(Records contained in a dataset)
+ + + + +
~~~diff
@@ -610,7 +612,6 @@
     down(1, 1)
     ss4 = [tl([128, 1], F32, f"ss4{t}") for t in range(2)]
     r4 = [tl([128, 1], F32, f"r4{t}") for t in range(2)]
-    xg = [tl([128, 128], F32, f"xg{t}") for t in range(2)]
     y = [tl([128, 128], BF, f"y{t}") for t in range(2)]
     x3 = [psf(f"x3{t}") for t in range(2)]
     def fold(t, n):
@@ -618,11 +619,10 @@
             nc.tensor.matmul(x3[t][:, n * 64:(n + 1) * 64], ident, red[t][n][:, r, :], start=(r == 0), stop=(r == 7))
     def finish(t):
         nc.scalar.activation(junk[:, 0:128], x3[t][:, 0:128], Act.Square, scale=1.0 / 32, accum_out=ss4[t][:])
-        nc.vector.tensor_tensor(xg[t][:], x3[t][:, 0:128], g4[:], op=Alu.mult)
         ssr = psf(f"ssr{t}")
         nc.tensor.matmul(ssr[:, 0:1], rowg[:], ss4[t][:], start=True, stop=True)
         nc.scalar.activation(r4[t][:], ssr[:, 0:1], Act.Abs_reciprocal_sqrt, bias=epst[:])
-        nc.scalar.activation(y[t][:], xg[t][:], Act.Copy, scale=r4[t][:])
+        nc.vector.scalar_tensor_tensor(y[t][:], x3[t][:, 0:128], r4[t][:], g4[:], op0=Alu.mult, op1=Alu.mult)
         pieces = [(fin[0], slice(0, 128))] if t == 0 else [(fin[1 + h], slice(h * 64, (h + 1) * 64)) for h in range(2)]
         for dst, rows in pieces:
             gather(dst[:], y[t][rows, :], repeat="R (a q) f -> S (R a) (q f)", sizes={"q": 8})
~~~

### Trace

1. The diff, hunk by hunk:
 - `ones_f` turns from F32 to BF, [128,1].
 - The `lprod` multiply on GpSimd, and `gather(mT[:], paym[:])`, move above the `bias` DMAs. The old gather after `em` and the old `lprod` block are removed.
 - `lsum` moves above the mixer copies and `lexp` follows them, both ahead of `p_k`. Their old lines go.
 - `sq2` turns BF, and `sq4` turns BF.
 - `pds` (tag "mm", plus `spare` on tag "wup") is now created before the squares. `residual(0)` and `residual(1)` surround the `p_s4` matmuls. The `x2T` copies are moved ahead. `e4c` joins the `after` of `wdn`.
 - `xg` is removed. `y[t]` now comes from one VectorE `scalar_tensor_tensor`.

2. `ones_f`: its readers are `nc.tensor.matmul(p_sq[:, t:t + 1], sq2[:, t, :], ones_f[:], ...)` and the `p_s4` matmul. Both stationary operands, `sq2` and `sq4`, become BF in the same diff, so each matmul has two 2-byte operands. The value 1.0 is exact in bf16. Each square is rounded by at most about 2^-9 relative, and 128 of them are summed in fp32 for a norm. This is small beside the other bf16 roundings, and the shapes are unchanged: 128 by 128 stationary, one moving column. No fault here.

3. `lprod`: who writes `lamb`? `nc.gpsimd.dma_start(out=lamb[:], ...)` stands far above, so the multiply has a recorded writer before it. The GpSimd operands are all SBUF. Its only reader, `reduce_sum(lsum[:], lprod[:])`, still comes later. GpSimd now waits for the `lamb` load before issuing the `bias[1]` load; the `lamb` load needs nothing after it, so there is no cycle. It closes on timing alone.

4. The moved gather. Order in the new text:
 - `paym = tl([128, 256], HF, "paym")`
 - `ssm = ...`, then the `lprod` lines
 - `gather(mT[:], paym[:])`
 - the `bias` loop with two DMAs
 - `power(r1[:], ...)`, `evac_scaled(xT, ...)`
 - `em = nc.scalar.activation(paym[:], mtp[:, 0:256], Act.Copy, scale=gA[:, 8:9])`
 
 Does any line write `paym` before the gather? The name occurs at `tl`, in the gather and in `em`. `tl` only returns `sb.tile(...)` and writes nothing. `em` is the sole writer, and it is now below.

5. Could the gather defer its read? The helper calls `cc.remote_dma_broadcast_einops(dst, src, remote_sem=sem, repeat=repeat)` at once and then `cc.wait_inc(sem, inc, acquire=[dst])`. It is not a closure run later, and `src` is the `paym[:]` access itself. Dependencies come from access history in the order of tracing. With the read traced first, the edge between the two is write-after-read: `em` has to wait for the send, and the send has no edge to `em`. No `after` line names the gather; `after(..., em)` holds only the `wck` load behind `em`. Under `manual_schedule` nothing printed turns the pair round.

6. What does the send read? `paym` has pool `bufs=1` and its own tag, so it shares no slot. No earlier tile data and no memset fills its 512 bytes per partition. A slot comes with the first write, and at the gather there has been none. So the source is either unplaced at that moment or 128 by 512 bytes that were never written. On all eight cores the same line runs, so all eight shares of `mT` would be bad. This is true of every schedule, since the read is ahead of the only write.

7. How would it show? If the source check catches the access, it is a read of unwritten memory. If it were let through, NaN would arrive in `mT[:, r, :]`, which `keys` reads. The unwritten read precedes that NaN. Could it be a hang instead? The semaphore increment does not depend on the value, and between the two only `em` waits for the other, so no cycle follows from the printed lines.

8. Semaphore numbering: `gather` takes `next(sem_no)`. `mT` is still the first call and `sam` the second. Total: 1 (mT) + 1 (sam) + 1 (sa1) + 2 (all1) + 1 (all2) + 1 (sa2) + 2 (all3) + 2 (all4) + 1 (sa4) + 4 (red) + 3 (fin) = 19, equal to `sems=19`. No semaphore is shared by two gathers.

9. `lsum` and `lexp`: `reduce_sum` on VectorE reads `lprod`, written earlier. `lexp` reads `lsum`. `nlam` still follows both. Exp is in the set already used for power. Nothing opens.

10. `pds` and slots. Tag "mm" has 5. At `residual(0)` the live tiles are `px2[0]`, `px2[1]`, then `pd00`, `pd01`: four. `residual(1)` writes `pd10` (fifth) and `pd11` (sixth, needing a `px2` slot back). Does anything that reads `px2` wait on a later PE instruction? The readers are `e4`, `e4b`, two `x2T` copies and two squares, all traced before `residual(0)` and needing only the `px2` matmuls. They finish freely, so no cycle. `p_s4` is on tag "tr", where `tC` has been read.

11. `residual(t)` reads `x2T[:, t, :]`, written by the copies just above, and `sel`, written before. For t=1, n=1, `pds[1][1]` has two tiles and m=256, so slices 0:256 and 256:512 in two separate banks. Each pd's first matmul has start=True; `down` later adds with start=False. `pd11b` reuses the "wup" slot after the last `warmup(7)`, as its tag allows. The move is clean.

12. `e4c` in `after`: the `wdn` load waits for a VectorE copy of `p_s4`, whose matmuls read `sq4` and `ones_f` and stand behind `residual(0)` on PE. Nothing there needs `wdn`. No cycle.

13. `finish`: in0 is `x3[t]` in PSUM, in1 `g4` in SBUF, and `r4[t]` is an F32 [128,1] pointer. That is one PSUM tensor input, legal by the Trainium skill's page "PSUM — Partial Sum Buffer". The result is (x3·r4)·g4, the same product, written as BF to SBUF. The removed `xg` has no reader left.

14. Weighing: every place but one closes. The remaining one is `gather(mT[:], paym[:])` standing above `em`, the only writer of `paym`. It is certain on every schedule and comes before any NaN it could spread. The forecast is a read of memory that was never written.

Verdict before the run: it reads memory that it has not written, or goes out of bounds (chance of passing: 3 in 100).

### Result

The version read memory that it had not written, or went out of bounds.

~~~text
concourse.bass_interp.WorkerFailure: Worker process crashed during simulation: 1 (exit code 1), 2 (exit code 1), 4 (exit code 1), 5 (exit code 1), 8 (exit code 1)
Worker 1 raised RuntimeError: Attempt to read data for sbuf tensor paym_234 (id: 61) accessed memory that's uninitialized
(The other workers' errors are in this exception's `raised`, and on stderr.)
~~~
+ + + + +
> **Task to complete**
Scan the records for the string "lexp" and report each line where it occurs.

> **Answer for the task**
 - `lsum` moves above the mixer copies and `lexp` follows them, both ahead of `p_k`. Their old lines go.
9. `lsum` and `lexp`: `reduce_sum` on VectorE reads `lprod`, written earlier. `lexp` reads `lsum`. `nlam` still follows both. Exp is in the set already used for power. Nothing opens.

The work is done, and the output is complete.